Work request:
Whenever the word "name" shows up in a line of the data, copy that line.

Information supplied:

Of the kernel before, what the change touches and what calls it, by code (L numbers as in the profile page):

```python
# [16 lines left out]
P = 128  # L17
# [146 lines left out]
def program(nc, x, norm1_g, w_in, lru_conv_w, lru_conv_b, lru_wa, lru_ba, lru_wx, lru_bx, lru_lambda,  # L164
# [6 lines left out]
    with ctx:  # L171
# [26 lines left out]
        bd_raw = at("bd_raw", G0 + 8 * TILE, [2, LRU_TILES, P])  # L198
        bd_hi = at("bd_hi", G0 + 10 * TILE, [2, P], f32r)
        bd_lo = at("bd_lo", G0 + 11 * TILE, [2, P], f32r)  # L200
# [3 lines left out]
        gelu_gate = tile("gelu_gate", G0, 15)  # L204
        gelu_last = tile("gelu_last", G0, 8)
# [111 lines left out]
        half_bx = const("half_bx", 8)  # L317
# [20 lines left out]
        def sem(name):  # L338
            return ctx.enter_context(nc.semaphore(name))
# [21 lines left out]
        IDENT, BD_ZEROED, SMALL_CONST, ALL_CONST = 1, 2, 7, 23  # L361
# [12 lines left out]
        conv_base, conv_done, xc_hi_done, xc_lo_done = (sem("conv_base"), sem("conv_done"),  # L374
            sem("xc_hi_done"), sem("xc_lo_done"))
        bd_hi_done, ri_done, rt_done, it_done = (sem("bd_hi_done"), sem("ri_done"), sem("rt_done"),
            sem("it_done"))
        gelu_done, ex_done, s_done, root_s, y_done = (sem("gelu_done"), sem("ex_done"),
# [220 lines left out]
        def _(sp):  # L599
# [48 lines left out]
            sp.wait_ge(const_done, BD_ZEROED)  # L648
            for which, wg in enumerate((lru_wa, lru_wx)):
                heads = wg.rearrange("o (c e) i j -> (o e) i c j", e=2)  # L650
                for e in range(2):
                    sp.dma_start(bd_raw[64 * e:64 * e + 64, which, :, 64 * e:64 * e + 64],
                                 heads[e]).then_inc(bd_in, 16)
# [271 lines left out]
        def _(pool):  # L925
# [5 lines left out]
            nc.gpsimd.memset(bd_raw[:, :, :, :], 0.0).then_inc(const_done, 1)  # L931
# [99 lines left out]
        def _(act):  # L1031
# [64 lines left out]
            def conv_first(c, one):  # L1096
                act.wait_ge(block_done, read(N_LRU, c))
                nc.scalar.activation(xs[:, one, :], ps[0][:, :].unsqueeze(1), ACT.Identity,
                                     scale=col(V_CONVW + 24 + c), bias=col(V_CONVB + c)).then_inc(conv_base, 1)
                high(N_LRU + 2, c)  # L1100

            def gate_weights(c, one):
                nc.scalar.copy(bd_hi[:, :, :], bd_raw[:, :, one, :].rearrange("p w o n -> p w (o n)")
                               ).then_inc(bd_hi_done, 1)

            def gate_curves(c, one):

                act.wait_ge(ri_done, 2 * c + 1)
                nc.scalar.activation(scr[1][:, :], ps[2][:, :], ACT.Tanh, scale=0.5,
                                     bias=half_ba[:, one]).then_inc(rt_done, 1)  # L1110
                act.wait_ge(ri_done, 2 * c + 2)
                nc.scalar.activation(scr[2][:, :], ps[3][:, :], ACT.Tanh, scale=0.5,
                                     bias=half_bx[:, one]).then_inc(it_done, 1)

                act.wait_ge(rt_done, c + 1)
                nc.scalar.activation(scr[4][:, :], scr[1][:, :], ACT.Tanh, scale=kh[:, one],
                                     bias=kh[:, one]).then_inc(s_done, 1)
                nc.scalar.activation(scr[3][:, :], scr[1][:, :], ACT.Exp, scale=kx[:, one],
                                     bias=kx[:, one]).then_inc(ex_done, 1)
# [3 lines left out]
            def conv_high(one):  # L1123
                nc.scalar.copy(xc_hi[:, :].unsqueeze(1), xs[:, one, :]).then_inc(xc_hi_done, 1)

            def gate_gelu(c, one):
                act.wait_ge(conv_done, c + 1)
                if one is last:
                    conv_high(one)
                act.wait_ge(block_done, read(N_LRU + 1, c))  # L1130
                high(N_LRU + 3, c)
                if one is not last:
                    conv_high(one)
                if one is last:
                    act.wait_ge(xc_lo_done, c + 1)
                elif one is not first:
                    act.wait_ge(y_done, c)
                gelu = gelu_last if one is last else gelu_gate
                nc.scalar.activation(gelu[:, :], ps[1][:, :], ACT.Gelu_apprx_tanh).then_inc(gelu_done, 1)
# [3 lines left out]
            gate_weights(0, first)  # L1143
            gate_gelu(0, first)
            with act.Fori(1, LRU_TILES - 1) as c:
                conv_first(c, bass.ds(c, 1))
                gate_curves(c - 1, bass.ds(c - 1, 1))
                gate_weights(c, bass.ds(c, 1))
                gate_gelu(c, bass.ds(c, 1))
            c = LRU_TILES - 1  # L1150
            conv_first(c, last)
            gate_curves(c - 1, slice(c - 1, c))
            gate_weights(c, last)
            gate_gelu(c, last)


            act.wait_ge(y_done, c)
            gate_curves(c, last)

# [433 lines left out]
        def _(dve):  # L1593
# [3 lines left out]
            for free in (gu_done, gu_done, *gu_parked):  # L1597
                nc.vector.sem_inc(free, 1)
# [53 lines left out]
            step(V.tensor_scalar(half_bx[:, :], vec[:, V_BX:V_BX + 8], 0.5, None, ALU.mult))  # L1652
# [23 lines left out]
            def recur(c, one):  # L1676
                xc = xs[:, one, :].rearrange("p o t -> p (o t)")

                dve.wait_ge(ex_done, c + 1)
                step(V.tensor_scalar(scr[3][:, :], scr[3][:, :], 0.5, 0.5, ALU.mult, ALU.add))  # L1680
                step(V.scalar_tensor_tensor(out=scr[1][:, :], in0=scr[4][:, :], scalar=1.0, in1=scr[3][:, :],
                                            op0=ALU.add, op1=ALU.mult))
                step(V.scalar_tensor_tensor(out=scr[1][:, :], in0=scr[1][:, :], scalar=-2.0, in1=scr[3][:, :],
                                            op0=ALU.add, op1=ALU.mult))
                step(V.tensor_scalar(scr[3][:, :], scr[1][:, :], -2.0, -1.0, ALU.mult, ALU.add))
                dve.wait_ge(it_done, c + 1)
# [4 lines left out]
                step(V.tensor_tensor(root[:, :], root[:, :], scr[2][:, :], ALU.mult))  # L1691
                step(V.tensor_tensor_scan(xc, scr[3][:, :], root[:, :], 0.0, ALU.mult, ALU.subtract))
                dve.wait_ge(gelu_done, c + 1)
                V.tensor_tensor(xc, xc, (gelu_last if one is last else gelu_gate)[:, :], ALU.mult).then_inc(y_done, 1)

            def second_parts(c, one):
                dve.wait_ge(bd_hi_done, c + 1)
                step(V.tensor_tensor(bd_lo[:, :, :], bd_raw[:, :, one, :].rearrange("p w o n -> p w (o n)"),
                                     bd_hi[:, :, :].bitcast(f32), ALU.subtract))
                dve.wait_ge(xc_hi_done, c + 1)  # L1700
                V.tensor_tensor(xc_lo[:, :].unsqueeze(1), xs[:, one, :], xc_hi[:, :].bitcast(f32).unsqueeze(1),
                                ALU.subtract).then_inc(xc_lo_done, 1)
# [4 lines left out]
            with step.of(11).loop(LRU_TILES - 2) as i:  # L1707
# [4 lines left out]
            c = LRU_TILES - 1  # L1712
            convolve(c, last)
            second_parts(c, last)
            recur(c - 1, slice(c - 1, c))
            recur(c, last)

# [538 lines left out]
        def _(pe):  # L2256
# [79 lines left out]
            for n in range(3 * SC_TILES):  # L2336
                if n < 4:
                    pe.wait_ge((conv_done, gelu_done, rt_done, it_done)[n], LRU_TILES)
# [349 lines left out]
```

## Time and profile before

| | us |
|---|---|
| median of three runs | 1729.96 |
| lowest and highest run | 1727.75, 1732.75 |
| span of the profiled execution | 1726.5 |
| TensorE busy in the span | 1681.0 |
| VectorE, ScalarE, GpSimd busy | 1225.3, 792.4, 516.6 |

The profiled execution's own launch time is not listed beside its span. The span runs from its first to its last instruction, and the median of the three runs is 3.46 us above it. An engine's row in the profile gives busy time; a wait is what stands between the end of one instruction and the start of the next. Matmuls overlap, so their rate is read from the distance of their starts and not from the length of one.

Solved problem:
        def sem(name):  # L338
            return ctx.enter_context(nc.semaphore(name))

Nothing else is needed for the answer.